### Source records

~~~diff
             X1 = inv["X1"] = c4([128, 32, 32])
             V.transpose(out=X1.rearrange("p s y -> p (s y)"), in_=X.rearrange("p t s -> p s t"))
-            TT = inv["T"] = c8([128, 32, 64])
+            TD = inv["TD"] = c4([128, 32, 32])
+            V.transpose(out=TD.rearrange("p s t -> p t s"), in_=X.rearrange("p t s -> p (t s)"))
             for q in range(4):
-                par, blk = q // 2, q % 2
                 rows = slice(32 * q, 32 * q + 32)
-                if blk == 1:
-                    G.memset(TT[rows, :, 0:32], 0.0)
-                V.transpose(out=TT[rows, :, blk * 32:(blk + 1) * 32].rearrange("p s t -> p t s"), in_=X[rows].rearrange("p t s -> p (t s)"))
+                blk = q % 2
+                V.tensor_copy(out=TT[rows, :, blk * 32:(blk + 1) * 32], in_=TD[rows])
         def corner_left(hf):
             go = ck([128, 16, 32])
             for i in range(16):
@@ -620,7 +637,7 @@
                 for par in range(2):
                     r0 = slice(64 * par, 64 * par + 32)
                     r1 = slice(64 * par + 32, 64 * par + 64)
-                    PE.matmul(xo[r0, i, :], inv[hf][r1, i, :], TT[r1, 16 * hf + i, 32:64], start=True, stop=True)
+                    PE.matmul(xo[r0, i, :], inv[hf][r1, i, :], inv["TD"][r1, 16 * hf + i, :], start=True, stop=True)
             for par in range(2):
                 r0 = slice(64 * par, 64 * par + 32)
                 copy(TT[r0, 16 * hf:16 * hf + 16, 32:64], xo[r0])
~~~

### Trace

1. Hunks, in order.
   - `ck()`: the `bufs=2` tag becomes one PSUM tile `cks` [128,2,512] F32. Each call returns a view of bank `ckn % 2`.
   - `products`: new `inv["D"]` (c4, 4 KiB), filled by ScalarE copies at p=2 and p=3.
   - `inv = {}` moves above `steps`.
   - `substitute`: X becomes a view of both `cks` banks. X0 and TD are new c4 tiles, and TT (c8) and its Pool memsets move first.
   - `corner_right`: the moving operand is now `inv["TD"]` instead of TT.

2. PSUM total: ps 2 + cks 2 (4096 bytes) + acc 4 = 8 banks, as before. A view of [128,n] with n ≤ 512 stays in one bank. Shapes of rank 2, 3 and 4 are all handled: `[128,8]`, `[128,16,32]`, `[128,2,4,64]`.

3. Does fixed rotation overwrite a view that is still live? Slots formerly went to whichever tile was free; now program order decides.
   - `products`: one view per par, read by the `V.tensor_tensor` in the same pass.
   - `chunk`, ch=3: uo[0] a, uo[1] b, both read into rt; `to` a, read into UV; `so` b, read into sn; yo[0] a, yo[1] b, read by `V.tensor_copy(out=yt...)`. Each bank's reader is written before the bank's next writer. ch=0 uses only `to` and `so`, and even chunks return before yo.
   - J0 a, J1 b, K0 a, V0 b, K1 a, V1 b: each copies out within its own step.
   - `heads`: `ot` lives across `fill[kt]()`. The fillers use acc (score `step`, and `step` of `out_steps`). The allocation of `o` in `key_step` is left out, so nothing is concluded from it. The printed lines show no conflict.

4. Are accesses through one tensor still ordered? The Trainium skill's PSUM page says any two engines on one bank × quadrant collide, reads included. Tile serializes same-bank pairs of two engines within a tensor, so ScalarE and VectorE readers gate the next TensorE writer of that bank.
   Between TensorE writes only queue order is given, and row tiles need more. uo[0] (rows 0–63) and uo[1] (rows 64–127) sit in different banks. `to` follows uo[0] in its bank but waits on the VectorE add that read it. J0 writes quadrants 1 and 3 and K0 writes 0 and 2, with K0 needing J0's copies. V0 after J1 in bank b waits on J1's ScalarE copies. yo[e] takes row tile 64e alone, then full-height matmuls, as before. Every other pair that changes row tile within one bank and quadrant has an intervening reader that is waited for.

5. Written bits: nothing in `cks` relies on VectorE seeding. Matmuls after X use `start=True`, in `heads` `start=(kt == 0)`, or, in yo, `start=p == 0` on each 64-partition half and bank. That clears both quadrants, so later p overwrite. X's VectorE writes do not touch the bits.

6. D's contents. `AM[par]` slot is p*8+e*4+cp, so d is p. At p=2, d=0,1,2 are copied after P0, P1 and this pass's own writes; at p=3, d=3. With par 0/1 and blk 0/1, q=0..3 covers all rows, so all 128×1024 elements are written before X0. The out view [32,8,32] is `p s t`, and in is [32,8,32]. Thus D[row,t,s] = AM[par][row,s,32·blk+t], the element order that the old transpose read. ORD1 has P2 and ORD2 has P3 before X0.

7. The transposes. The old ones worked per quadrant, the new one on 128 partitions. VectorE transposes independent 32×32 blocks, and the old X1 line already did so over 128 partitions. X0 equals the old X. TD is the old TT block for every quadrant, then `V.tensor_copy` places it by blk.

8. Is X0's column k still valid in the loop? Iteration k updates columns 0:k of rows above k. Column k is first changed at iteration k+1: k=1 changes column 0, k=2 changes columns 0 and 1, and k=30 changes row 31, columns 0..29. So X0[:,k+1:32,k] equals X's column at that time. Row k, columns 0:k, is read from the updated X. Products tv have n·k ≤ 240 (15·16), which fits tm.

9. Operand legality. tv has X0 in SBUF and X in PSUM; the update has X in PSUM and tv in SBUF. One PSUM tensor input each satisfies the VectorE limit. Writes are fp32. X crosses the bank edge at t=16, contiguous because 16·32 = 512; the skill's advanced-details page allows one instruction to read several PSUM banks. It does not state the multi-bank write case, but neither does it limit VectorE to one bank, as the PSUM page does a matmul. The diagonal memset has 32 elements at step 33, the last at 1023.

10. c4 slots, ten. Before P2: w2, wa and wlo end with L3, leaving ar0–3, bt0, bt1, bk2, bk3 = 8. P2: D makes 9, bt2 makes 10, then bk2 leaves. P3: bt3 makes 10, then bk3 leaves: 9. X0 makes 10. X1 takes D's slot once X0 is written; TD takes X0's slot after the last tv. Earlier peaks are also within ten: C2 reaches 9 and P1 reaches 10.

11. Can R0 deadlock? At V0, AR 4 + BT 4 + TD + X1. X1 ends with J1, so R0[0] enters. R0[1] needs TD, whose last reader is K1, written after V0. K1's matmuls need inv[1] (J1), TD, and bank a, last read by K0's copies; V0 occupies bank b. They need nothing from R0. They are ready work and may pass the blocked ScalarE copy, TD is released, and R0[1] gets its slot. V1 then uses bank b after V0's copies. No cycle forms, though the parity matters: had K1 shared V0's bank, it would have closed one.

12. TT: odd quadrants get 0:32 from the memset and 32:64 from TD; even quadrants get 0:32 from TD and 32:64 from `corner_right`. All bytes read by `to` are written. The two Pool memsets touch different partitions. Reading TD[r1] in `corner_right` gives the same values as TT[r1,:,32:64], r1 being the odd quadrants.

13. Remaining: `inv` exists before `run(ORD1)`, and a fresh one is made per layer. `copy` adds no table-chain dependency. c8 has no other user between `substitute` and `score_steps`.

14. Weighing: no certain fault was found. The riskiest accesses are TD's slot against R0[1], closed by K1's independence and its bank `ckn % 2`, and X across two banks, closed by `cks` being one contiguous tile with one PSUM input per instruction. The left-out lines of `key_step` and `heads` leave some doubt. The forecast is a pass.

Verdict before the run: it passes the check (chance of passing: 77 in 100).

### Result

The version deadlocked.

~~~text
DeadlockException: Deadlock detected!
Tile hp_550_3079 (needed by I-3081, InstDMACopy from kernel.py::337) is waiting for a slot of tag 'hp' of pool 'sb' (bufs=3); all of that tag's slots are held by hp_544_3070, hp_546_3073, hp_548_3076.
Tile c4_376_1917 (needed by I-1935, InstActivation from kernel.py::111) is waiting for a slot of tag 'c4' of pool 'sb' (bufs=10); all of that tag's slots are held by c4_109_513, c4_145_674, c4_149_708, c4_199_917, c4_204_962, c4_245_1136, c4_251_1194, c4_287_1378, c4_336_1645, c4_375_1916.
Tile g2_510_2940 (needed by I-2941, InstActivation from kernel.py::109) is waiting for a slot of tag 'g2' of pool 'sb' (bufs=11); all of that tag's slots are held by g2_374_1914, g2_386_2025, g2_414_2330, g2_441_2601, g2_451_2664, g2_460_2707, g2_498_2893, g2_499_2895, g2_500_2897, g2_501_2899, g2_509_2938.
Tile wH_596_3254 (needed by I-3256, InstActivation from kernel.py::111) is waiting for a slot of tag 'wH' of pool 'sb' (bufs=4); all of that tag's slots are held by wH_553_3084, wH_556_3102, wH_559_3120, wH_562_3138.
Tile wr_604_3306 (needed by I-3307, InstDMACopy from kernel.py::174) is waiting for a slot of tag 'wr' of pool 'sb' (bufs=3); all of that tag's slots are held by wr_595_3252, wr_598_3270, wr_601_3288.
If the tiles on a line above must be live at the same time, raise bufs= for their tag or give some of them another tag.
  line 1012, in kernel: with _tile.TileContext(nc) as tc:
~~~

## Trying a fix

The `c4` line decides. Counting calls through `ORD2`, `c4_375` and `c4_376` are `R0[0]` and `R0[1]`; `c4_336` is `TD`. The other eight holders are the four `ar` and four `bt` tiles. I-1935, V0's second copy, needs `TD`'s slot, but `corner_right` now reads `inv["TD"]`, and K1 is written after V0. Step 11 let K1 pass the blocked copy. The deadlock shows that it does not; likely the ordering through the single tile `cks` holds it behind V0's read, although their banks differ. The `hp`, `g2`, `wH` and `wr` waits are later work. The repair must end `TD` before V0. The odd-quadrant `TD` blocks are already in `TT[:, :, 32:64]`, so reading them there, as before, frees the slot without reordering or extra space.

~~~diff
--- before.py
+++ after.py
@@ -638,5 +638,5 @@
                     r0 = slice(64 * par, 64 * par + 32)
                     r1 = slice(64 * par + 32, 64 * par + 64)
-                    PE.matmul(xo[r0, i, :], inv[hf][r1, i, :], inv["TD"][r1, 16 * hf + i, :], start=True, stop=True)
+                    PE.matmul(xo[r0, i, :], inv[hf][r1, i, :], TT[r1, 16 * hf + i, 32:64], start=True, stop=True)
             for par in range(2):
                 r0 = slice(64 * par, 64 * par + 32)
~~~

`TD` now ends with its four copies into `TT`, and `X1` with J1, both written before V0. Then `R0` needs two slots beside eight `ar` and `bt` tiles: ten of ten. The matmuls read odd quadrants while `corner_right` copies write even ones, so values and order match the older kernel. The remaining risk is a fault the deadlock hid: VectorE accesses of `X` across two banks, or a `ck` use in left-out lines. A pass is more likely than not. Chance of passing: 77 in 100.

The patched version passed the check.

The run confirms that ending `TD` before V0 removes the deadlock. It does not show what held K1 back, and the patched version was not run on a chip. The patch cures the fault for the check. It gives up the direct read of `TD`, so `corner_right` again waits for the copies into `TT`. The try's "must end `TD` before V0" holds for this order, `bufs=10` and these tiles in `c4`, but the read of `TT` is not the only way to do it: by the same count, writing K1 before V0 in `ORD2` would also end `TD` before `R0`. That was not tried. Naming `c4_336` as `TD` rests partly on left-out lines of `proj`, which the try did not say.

######
### Source records

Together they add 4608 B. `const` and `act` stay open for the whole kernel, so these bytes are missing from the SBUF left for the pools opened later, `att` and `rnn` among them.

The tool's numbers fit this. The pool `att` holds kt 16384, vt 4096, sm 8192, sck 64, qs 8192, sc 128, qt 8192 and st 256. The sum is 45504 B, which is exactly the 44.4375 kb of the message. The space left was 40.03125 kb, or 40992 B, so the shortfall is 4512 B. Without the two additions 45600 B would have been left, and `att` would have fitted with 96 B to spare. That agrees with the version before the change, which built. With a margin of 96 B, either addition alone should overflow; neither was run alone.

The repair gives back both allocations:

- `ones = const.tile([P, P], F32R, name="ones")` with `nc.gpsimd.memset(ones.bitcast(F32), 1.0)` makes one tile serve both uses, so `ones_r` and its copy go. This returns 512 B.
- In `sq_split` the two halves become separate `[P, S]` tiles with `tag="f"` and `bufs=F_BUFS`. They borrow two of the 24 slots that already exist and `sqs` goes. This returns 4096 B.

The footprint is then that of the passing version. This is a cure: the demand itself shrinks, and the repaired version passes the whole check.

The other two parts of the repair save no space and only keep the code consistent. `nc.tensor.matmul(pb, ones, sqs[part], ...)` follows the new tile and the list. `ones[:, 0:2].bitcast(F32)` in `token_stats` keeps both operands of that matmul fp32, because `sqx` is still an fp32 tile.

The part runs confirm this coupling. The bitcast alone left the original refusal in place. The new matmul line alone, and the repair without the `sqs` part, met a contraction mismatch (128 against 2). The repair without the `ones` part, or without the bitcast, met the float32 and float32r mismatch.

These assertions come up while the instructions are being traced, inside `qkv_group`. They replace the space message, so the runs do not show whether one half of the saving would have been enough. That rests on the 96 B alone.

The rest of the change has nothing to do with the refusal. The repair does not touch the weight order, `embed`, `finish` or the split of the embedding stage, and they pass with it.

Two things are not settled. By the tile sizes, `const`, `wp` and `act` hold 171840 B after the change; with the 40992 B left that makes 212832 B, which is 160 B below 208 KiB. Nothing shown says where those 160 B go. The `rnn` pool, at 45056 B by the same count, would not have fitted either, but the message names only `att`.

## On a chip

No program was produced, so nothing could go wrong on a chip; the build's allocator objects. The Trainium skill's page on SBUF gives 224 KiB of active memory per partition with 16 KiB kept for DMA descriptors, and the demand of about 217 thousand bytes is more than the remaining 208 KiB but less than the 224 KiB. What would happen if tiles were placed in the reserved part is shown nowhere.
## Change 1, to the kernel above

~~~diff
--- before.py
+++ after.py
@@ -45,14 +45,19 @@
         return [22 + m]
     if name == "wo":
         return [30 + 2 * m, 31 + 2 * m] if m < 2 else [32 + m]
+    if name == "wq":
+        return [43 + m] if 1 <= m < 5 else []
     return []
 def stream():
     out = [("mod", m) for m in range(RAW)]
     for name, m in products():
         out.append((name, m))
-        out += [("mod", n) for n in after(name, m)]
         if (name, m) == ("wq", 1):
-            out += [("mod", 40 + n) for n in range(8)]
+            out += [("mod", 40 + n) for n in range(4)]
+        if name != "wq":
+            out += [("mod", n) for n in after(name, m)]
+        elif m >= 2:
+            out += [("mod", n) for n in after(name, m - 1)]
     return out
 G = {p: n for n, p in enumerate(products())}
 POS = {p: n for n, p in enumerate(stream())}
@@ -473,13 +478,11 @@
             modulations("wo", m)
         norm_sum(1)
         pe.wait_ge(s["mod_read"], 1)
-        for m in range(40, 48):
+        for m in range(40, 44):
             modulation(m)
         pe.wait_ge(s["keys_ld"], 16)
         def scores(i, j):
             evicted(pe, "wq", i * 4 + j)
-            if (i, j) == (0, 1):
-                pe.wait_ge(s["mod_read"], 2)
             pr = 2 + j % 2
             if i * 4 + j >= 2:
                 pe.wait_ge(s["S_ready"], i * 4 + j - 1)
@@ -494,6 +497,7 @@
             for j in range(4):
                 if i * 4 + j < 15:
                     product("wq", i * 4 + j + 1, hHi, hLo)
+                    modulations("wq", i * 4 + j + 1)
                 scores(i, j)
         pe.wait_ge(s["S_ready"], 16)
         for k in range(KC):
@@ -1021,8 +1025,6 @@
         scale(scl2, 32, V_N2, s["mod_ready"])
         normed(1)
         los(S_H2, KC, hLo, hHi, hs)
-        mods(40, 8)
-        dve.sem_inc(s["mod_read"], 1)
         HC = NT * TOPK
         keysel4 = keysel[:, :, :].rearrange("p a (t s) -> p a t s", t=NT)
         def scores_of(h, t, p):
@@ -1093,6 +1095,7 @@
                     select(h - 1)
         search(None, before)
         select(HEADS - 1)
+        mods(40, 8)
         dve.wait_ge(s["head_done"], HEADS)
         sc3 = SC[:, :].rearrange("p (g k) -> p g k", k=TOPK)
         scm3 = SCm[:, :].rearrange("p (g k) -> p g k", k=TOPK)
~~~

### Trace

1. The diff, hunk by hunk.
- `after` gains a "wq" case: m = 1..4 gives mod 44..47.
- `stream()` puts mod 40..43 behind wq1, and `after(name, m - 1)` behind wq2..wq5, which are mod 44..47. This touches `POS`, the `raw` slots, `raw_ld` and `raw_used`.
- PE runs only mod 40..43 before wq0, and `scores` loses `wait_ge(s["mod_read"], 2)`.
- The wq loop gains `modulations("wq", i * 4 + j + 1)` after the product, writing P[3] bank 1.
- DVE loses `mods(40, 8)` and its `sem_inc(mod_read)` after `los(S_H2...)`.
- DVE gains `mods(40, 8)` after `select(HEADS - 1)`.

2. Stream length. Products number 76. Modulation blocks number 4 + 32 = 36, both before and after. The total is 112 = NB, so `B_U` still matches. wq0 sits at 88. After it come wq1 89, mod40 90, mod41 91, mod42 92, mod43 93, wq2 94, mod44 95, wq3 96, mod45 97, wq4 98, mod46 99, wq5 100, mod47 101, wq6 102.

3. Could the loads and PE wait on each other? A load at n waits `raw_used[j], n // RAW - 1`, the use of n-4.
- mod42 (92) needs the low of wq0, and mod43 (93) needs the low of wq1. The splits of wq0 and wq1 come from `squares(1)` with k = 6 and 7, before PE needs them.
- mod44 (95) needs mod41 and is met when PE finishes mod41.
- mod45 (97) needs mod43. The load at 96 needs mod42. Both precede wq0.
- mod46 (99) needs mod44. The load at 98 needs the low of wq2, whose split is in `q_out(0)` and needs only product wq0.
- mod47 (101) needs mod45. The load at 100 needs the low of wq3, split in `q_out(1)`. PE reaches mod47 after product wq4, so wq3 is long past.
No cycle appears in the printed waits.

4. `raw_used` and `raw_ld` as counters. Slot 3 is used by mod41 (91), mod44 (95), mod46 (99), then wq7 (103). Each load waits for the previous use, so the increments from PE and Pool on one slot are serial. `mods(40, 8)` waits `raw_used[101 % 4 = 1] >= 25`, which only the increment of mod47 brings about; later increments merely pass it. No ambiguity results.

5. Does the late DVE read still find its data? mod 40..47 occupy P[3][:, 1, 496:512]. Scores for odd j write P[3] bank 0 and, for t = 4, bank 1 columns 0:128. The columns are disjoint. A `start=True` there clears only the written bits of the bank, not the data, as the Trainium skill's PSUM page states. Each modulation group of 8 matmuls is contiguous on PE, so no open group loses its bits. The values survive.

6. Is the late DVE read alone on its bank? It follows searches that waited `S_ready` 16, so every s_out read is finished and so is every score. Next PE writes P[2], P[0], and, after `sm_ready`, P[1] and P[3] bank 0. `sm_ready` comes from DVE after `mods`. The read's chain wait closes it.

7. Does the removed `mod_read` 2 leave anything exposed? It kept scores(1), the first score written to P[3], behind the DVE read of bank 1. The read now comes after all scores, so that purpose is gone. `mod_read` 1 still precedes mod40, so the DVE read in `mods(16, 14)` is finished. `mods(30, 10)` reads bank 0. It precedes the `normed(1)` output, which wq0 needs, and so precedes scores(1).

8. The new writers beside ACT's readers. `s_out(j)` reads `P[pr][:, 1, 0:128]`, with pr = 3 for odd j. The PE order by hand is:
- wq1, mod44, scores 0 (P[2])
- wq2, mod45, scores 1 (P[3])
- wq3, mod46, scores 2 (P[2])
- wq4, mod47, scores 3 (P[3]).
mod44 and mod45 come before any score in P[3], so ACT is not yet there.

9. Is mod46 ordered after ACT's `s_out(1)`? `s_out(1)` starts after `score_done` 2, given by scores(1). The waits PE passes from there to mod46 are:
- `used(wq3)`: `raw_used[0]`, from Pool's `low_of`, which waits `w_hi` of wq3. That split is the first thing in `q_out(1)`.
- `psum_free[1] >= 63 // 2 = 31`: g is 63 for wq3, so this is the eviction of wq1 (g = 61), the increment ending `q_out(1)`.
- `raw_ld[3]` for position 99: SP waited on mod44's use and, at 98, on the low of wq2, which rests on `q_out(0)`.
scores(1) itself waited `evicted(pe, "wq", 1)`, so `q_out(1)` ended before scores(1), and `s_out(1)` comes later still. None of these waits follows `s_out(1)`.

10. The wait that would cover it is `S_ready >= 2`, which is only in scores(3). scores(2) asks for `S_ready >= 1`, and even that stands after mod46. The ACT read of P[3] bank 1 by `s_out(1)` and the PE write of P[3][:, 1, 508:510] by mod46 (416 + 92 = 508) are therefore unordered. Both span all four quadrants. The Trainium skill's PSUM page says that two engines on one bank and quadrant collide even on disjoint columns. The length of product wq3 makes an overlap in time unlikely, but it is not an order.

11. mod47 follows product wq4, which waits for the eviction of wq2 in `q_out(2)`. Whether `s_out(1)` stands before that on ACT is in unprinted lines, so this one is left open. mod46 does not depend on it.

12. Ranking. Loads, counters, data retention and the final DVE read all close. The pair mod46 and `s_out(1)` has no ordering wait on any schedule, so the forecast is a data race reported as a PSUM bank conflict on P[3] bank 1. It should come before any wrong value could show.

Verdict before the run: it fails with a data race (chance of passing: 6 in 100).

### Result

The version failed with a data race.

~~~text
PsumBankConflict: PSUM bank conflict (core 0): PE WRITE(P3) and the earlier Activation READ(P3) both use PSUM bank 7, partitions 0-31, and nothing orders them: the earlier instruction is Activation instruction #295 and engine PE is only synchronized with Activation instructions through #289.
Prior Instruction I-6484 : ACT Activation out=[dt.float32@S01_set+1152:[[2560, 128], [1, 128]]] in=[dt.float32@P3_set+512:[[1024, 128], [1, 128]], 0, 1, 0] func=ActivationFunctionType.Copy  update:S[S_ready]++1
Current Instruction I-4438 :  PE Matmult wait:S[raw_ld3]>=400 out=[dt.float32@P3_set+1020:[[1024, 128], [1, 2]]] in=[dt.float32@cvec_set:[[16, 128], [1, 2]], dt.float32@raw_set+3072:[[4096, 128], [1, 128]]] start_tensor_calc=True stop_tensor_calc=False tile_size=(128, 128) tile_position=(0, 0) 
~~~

######

> **Instructions for the task**: The required answer is each line of the entries containing the string "InstDMACopy".

> **Result**:
Tile hp_550_3079 (needed by I-3081, InstDMACopy from kernel.py::337) is waiting for a slot of tag 'hp' of pool 'sb' (bufs=3); all of that tag's slots are held by hp_544_3070, hp_546_3073, hp_548_3076.
Tile wr_604_3306 (needed by I-3307, InstDMACopy from kernel.py::174) is waiting for a slot of tag 'wr' of pool 'sb' (bufs=3); all of that tag's slots are held by wr_595_3252, wr_598_3270, wr_601_3288.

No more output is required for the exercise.